Stored data entries:
○ ○ ○ ○ ○

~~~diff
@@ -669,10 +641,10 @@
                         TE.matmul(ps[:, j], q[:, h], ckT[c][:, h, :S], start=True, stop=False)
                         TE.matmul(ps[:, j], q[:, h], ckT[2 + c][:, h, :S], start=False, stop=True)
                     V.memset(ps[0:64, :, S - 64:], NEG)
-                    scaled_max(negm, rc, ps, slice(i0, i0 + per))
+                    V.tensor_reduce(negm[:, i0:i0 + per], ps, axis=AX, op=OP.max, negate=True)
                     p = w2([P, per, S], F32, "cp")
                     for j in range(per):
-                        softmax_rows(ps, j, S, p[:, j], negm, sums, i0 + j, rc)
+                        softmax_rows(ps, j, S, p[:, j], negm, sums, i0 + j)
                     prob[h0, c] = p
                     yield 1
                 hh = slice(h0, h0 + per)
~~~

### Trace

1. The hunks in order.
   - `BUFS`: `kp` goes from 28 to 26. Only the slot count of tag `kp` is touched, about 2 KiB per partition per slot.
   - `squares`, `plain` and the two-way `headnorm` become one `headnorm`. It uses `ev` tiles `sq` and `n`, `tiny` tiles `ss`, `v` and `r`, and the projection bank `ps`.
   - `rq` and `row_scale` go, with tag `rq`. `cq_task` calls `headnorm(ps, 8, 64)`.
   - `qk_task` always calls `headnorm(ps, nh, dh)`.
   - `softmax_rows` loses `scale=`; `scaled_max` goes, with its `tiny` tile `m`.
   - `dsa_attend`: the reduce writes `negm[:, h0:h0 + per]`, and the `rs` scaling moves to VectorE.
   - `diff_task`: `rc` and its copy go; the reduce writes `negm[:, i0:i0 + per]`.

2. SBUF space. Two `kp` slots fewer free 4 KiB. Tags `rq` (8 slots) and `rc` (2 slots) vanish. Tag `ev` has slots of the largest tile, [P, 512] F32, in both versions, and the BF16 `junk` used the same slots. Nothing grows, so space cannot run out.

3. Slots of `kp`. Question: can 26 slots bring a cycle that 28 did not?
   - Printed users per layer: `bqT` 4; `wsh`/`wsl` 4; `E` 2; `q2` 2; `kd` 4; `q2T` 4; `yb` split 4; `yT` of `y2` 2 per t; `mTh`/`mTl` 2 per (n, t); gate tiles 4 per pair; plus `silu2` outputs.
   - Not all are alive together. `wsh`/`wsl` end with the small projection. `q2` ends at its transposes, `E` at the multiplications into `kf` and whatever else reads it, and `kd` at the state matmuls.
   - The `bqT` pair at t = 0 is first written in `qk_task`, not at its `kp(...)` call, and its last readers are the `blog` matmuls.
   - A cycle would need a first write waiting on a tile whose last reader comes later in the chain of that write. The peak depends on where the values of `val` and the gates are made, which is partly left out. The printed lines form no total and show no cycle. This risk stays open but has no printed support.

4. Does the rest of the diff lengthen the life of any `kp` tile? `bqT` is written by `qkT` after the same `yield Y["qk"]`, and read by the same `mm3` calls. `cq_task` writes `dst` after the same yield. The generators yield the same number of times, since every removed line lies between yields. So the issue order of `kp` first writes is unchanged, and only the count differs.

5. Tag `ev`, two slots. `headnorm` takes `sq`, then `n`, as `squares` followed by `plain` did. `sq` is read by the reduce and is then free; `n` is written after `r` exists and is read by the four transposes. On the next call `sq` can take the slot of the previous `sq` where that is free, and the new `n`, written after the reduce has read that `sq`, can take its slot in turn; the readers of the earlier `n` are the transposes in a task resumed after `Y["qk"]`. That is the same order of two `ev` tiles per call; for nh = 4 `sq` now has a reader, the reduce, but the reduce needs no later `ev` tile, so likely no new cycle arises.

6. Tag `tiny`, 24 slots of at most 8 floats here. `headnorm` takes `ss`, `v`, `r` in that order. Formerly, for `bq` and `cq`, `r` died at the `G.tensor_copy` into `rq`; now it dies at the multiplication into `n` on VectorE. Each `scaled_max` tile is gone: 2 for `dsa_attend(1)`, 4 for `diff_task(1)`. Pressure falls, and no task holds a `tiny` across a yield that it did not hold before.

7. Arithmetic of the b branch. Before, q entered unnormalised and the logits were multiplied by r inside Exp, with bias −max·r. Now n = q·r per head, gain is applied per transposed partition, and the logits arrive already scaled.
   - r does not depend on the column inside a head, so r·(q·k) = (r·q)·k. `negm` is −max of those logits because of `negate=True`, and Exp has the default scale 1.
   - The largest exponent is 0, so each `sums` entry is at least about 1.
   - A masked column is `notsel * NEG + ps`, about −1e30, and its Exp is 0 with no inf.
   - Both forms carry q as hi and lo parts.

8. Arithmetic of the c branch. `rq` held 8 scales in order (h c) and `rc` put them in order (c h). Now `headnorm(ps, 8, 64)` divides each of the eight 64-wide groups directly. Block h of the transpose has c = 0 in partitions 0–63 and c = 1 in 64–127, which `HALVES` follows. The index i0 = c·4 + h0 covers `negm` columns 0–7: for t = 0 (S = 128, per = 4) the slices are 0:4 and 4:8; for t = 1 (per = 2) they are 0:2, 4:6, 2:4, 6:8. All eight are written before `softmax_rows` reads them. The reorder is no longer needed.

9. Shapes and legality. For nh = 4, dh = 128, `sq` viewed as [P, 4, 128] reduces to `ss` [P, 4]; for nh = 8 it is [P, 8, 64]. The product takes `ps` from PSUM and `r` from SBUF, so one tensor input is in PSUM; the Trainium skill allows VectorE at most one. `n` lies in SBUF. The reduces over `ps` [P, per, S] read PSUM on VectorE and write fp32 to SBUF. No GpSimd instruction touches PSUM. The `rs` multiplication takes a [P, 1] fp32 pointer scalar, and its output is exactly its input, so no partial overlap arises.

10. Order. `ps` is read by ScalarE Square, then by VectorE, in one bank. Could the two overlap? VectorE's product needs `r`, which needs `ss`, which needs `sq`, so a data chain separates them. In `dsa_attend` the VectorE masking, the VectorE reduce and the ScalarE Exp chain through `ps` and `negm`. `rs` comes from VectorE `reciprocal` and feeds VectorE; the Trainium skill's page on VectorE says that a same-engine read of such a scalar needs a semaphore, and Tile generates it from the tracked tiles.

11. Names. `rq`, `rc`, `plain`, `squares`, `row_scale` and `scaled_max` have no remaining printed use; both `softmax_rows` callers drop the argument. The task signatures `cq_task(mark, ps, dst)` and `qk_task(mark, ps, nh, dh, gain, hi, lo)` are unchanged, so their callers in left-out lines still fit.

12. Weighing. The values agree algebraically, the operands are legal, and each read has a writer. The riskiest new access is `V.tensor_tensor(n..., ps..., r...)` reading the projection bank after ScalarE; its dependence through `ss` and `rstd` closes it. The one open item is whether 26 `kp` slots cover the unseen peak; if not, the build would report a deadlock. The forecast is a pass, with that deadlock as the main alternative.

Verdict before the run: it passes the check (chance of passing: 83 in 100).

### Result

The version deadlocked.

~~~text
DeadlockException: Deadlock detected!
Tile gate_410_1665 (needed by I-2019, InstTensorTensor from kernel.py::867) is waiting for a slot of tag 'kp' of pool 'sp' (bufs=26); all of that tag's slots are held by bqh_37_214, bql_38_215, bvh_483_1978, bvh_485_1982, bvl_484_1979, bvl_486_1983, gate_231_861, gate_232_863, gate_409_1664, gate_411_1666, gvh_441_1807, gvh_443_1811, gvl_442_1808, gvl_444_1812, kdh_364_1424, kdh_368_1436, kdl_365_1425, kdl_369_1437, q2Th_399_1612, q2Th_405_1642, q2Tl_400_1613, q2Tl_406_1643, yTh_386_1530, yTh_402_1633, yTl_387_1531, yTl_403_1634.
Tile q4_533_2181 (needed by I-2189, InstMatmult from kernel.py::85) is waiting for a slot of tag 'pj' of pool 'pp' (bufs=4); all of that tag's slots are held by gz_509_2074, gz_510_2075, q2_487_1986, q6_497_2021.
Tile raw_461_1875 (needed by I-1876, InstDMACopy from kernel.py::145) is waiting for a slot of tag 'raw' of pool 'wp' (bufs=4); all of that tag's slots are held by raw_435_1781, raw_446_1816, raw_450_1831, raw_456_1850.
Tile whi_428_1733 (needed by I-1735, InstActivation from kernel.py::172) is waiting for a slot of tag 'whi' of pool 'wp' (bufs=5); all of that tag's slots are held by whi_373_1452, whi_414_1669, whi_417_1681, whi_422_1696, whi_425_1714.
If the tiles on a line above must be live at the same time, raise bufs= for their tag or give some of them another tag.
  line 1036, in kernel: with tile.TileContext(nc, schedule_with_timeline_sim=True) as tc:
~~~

○ ○ ○ ○ ○

There is a run of lines above from the one with "goes, with its" to the one with "is first written"; print exactly that run, both ends included, and nothing else.

   - `softmax_rows` loses `scale=`; `scaled_max` goes, with its `tiny` tile `m`.
   - `dsa_attend`: the reduce writes `negm[:, h0:h0 + per]`, and the `rs` scaling moves to VectorE.
   - `diff_task`: `rc` and its copy go; the reduce writes `negm[:, i0:i0 + per]`.

2. SBUF space. Two `kp` slots fewer free 4 KiB. Tags `rq` (8 slots) and `rc` (2 slots) vanish. Tag `ev` has slots of the largest tile, [P, 512] F32, in both versions, and the BF16 `junk` used the same slots. Nothing grows, so space cannot run out.

3. Slots of `kp`. Question: can 26 slots bring a cycle that 28 did not?
   - Printed users per layer: `bqT` 4; `wsh`/`wsl` 4; `E` 2; `q2` 2; `kd` 4; `q2T` 4; `yb` split 4; `yT` of `y2` 2 per t; `mTh`/`mTl` 2 per (n, t); gate tiles 4 per pair; plus `silu2` outputs.
   - Not all are alive together. `wsh`/`wsl` end with the small projection. `q2` ends at its transposes, `E` at the multiplications into `kf` and whatever else reads it, and `kd` at the state matmuls.
   - The `bqT` pair at t = 0 is first written in `qk_task`, not at its `kp(...)` call, and its last readers are the `blog` matmuls.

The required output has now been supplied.